● Assignment
Provide again, from the entries below, every line from the one containing "1. The diff in order." through the one containing "- Call sites: the", exactly as written, and no other line.

Material for the task Start Marker

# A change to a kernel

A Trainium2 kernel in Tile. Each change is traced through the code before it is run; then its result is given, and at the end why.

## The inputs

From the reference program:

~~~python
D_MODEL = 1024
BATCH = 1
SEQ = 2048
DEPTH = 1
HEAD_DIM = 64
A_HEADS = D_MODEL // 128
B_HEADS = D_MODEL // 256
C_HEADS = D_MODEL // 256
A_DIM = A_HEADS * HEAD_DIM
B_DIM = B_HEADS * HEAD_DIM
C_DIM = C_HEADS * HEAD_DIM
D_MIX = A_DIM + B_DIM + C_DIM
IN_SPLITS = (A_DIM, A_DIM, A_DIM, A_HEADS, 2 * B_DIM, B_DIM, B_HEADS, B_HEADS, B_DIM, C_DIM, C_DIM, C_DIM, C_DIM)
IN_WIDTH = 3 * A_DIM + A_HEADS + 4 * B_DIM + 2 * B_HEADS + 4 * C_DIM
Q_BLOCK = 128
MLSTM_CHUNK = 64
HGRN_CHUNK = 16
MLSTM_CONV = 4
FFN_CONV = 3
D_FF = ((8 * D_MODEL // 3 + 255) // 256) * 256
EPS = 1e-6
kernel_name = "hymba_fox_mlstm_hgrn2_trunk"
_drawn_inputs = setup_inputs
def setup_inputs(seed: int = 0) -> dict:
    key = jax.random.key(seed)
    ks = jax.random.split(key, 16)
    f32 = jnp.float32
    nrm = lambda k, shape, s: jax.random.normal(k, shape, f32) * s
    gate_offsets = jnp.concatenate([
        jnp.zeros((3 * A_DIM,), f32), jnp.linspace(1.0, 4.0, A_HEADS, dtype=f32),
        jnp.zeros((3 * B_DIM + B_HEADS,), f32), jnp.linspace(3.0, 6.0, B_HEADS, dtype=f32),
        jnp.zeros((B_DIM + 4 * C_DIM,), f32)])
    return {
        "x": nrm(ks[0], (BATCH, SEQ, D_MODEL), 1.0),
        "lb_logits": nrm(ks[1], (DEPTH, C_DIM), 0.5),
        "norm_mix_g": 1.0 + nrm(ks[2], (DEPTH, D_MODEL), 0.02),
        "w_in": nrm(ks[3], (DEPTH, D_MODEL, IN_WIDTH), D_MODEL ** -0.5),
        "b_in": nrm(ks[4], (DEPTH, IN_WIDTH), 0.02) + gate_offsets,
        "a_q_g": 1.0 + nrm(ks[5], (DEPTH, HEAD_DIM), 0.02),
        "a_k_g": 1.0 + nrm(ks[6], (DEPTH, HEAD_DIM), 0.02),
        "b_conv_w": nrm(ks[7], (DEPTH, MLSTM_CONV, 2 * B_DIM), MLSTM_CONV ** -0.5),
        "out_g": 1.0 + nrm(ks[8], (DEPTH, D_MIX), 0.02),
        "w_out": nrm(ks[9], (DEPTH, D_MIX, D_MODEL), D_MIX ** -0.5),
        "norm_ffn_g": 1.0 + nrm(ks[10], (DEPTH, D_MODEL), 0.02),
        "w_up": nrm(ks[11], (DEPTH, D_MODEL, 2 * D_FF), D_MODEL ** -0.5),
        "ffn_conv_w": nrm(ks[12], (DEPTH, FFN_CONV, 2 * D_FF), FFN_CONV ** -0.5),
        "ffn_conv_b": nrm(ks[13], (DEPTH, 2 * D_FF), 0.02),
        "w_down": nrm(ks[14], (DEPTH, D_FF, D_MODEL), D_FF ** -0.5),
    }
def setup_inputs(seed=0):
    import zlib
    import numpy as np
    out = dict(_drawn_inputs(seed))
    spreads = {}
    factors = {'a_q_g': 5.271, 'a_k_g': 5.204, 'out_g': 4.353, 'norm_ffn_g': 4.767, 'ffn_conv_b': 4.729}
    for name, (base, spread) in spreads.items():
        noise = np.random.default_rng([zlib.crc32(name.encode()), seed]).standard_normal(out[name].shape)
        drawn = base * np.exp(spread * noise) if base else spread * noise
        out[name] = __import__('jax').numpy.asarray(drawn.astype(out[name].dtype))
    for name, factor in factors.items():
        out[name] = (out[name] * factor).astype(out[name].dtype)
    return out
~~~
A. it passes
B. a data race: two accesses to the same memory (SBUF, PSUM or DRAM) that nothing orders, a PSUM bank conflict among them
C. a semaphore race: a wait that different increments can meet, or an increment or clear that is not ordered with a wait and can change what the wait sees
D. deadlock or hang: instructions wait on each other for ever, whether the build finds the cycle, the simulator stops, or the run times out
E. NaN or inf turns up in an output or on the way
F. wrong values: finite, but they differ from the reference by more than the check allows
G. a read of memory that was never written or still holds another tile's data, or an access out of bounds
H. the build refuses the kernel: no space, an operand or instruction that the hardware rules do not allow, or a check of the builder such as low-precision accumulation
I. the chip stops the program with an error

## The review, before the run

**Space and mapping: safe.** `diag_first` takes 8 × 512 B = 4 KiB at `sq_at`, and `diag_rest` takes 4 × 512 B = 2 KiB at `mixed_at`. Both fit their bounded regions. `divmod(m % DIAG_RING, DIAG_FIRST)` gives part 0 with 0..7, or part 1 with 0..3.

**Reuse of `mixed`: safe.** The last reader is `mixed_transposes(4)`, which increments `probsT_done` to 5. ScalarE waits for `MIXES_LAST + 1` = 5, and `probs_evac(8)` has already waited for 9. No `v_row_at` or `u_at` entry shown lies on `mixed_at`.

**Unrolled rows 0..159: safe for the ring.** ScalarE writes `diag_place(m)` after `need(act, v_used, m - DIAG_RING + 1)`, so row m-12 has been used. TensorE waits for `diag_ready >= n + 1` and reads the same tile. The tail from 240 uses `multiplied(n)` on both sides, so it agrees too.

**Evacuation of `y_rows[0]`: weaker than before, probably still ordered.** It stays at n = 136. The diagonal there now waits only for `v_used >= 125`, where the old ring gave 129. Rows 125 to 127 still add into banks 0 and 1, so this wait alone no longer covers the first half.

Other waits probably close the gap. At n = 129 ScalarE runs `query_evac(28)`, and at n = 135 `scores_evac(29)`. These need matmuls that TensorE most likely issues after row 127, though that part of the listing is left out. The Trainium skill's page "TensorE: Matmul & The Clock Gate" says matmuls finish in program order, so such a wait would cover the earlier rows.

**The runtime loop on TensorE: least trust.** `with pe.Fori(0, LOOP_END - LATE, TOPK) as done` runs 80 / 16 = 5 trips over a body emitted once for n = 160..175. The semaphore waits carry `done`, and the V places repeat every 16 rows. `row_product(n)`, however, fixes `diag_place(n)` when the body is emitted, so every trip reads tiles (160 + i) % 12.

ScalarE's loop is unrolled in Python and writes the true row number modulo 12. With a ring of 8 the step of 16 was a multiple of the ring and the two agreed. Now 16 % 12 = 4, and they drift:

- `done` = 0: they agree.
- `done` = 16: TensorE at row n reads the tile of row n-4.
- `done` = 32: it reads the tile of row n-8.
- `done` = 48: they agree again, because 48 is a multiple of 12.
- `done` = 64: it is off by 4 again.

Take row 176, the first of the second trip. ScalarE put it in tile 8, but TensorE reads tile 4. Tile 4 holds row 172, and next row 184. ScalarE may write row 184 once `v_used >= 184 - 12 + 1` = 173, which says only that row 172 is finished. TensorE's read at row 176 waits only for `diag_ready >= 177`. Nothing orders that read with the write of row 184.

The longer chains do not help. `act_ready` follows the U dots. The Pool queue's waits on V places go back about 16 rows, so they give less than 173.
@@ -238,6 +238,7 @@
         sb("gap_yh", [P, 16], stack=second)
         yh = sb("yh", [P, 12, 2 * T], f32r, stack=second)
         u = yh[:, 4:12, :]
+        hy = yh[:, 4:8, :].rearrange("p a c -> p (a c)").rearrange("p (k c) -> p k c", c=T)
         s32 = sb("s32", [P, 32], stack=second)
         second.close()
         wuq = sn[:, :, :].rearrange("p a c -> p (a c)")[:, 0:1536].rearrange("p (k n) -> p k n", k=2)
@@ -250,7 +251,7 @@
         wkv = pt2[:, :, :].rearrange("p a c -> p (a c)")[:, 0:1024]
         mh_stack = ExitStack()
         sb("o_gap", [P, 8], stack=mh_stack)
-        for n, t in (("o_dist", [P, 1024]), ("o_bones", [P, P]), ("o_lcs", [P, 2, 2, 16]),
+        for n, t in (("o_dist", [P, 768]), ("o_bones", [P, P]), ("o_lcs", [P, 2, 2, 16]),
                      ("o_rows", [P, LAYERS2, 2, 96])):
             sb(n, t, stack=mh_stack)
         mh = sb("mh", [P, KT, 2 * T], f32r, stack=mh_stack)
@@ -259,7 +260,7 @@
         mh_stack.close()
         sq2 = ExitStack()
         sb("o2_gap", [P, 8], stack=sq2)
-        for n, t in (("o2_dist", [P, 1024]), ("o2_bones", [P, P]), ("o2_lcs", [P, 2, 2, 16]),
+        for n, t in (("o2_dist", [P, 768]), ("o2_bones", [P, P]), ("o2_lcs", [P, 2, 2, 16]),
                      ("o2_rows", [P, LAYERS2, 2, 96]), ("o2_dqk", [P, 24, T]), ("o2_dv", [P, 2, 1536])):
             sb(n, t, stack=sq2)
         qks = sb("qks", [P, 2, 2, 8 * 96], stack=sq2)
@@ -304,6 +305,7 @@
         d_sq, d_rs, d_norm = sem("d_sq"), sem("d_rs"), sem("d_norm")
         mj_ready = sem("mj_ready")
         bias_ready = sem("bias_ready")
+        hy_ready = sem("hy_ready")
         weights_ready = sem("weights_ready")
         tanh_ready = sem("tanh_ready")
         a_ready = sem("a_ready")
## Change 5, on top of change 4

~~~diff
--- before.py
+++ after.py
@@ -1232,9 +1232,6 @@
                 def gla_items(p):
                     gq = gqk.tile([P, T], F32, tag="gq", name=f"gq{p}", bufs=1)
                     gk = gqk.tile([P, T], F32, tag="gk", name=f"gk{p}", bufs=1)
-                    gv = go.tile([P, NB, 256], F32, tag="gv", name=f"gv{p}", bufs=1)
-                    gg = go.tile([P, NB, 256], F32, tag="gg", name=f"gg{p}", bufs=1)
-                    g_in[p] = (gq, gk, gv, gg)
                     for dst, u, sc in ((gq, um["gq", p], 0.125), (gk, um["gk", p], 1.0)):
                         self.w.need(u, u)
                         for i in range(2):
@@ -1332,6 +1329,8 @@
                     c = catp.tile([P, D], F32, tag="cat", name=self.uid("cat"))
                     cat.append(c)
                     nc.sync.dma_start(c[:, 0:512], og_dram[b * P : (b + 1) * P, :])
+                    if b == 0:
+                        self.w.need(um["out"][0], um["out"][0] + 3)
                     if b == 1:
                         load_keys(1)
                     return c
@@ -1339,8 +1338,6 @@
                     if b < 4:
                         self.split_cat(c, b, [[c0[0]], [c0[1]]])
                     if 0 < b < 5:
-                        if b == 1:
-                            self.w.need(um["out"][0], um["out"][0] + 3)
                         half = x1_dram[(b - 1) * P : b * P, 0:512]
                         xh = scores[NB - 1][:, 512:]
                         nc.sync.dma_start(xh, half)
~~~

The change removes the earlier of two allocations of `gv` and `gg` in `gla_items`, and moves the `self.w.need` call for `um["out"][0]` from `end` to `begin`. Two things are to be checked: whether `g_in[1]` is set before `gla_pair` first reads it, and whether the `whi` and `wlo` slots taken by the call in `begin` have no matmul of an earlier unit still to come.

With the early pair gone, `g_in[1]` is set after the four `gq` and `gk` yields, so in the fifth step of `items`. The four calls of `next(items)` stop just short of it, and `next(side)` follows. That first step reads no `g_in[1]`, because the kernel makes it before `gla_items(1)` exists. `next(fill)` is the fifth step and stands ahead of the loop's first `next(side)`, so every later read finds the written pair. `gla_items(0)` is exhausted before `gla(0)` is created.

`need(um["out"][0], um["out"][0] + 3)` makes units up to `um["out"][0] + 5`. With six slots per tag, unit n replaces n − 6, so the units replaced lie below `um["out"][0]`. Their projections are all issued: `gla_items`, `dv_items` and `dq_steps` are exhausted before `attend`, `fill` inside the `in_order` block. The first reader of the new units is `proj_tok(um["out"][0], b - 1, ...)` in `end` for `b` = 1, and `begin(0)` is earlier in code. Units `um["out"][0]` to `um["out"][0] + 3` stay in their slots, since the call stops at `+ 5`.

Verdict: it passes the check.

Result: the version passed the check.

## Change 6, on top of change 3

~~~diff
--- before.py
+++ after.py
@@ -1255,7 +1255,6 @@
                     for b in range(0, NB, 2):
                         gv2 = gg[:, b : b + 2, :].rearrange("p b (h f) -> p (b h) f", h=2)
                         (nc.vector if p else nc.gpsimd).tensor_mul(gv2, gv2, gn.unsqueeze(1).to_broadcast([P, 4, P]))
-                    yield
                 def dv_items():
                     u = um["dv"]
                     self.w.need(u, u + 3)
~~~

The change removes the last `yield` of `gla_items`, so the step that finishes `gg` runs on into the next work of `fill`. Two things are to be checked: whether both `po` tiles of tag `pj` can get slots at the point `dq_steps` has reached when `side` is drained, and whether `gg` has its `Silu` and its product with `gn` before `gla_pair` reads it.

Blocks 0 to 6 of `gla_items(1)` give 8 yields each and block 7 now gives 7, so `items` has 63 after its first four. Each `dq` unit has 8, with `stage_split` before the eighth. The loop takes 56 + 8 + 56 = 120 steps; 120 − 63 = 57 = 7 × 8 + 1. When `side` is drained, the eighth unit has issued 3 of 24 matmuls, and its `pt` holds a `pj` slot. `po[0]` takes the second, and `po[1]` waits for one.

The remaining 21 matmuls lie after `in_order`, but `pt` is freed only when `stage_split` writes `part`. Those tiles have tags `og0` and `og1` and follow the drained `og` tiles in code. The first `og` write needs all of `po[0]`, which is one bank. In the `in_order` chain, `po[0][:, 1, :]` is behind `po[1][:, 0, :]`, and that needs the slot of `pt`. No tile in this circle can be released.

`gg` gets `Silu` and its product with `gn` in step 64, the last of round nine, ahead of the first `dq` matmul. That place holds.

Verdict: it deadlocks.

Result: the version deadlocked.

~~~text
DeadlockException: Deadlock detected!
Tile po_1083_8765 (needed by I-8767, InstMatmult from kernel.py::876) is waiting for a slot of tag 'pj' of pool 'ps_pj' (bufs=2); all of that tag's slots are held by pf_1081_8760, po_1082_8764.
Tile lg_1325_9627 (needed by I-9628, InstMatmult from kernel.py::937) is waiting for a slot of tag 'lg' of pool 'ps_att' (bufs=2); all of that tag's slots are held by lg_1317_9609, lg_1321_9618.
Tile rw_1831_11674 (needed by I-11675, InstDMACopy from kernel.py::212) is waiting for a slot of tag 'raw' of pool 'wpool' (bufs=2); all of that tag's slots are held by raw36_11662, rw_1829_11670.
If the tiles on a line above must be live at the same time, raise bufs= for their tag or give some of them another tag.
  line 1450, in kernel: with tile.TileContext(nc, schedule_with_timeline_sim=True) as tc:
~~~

Material for the task End Marker
Material for the task Start Marker

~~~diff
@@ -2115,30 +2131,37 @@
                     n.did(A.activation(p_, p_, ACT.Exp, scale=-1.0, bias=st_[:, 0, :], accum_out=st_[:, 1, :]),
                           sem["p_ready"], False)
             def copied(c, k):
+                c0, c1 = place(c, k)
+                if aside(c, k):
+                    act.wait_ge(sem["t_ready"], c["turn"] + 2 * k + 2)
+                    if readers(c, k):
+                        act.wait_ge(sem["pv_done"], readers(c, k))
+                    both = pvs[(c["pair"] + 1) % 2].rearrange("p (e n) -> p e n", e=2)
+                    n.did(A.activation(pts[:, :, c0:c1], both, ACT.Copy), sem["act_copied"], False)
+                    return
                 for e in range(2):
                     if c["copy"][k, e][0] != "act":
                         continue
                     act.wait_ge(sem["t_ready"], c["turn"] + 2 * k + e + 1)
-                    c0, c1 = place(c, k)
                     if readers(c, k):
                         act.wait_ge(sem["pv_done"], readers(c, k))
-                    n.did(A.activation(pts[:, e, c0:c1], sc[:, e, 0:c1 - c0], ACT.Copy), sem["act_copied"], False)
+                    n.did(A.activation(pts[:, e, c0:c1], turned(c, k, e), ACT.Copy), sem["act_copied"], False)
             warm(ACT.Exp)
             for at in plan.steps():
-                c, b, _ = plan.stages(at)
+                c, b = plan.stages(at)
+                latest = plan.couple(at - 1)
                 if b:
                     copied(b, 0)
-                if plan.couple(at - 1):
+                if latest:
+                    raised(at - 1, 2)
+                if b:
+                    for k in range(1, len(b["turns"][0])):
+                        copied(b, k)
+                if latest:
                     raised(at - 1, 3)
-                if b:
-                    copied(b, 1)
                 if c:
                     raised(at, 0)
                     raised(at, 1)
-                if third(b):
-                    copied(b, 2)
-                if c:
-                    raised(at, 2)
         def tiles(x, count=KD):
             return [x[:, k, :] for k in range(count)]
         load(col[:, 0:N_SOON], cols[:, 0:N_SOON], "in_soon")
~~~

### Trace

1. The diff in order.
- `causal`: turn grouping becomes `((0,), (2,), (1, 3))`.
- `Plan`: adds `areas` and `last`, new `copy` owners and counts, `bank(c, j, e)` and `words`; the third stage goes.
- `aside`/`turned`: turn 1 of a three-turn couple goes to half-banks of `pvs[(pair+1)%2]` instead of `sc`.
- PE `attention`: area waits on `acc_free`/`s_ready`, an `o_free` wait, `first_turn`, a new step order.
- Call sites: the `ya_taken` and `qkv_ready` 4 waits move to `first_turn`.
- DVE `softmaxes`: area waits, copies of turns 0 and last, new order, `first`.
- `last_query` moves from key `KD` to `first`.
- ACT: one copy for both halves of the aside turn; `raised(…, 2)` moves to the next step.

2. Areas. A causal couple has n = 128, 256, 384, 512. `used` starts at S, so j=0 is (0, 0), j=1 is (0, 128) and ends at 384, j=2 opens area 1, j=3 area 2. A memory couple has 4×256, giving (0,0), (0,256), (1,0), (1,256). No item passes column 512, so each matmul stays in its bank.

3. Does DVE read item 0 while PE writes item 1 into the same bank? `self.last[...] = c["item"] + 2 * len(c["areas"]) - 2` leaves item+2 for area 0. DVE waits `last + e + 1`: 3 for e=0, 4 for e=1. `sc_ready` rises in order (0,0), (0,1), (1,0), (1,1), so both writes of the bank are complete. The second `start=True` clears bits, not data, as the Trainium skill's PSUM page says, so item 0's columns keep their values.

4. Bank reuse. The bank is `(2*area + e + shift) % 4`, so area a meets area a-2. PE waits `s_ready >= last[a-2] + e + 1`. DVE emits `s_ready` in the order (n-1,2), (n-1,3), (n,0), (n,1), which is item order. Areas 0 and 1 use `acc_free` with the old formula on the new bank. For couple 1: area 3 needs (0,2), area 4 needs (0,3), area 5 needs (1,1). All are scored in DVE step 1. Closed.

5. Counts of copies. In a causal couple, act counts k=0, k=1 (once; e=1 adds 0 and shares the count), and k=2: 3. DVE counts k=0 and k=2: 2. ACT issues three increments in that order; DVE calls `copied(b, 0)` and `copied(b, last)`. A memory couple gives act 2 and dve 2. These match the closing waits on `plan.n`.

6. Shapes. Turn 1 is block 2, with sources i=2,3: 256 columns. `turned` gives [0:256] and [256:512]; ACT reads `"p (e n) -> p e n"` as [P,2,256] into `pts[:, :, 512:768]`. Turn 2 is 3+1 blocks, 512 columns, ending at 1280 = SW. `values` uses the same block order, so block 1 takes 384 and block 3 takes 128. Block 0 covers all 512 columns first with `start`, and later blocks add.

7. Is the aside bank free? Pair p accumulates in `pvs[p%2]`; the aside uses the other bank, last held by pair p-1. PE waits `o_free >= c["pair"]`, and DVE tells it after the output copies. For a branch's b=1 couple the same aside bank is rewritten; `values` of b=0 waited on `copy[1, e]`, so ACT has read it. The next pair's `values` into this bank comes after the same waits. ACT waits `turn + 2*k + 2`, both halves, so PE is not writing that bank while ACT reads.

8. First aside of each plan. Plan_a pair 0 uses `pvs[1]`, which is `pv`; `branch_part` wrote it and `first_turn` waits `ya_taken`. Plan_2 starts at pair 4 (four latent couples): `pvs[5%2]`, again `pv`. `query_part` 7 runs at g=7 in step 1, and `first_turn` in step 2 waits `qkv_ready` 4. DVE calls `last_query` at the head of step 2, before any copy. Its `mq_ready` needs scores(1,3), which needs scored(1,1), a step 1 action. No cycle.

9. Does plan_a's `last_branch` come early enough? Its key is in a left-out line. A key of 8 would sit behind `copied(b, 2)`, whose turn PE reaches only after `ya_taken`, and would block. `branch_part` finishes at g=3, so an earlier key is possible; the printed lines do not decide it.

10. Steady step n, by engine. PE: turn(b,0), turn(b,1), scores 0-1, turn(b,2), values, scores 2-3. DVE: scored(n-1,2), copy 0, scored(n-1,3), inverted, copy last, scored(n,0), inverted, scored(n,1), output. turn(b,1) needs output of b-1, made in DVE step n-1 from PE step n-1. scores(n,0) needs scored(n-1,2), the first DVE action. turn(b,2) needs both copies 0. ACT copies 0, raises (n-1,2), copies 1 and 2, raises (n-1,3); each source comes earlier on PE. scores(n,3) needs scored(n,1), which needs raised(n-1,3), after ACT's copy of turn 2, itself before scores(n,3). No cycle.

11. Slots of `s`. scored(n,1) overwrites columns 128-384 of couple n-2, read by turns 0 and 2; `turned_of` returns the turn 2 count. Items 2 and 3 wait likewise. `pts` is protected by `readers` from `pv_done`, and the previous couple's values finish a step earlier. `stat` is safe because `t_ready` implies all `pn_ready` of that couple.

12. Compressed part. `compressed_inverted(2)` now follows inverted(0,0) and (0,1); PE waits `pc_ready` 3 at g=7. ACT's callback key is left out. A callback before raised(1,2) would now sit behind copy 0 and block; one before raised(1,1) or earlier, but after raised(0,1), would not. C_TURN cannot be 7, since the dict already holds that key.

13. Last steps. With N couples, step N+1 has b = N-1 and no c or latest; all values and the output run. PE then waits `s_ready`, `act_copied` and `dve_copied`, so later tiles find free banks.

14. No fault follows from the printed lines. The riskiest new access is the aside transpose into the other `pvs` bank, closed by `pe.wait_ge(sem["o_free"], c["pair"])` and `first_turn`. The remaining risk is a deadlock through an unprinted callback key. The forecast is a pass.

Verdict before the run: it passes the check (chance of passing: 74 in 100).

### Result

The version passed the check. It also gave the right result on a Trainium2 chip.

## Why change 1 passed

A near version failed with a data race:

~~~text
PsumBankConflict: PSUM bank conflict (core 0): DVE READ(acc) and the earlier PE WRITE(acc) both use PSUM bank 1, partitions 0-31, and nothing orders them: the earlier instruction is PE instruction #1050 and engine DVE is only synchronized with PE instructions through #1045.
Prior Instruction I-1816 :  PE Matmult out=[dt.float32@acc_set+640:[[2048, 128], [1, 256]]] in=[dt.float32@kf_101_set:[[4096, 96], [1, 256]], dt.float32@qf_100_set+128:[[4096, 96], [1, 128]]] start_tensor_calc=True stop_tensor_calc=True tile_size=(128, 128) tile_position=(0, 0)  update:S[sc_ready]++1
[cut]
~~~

Material for the task End Marker

● Output below
1. The diff in order.
- `causal`: turn grouping becomes `((0,), (2,), (1, 3))`.
- `Plan`: adds `areas` and `last`, new `copy` owners and counts, `bank(c, j, e)` and `words`; the third stage goes.
- `aside`/`turned`: turn 1 of a three-turn couple goes to half-banks of `pvs[(pair+1)%2]` instead of `sc`.
- PE `attention`: area waits on `acc_free`/`s_ready`, an `o_free` wait, `first_turn`, a new step order.
- Call sites: the `ya_taken` and `qkv_ready` 4 waits move to `first_turn`.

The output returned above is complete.